TASK STATEMENT:
The answer is to contain only the line containing "mla_proj: float32 [1, 1024, 1024]" and the lines after it through the last one, each reproduced exactly as it appears below.
[[ RECORD EXTRACTS, beginning ]]
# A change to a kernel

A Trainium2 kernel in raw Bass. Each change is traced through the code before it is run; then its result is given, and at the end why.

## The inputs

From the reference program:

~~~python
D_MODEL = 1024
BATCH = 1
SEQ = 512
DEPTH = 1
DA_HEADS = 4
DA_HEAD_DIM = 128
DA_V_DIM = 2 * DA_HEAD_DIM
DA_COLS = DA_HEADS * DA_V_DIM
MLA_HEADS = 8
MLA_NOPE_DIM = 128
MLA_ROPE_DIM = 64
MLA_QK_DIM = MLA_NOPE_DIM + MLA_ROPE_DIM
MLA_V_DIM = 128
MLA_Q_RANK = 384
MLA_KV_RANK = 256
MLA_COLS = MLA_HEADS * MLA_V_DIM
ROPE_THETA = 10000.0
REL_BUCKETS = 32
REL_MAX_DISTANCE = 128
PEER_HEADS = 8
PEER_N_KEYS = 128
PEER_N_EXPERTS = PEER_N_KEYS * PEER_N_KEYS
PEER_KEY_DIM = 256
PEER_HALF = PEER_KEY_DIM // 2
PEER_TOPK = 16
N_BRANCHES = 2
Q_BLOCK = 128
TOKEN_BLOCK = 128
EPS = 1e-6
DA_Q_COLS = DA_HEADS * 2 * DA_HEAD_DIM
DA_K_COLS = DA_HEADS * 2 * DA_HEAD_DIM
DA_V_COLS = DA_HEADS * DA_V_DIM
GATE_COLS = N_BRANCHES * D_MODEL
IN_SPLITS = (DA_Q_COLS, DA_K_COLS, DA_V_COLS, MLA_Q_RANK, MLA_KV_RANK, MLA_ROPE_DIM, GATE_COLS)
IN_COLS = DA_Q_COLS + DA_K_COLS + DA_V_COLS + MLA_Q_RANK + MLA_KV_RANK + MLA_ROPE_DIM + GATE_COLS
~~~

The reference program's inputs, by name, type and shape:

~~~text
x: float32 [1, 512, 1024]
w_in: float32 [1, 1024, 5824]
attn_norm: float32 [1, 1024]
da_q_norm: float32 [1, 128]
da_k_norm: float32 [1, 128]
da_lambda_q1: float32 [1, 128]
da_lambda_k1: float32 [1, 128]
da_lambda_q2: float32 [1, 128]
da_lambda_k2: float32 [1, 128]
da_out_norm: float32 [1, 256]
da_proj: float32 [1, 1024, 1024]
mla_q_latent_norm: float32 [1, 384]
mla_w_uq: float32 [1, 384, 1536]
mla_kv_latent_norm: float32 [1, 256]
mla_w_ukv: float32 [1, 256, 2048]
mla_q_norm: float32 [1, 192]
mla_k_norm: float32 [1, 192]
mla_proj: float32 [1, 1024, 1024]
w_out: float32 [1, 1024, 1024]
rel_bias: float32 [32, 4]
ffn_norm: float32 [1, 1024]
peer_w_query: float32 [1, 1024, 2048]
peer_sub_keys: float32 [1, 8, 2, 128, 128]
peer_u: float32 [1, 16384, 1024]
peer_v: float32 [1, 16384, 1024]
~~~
[[ RECORD EXTRACTS, end ]]
EXERCISE SOLUTION:
mla_proj: float32 [1, 1024, 1024]
w_out: float32 [1, 1024, 1024]
rel_bias: float32 [32, 4]
ffn_norm: float32 [1, 1024]
peer_w_query: float32 [1, 1024, 2048]
peer_sub_keys: float32 [1, 8, 2, 128, 128]
peer_u: float32 [1, 16384, 1024]
peer_v: float32 [1, 16384, 1024]
~~~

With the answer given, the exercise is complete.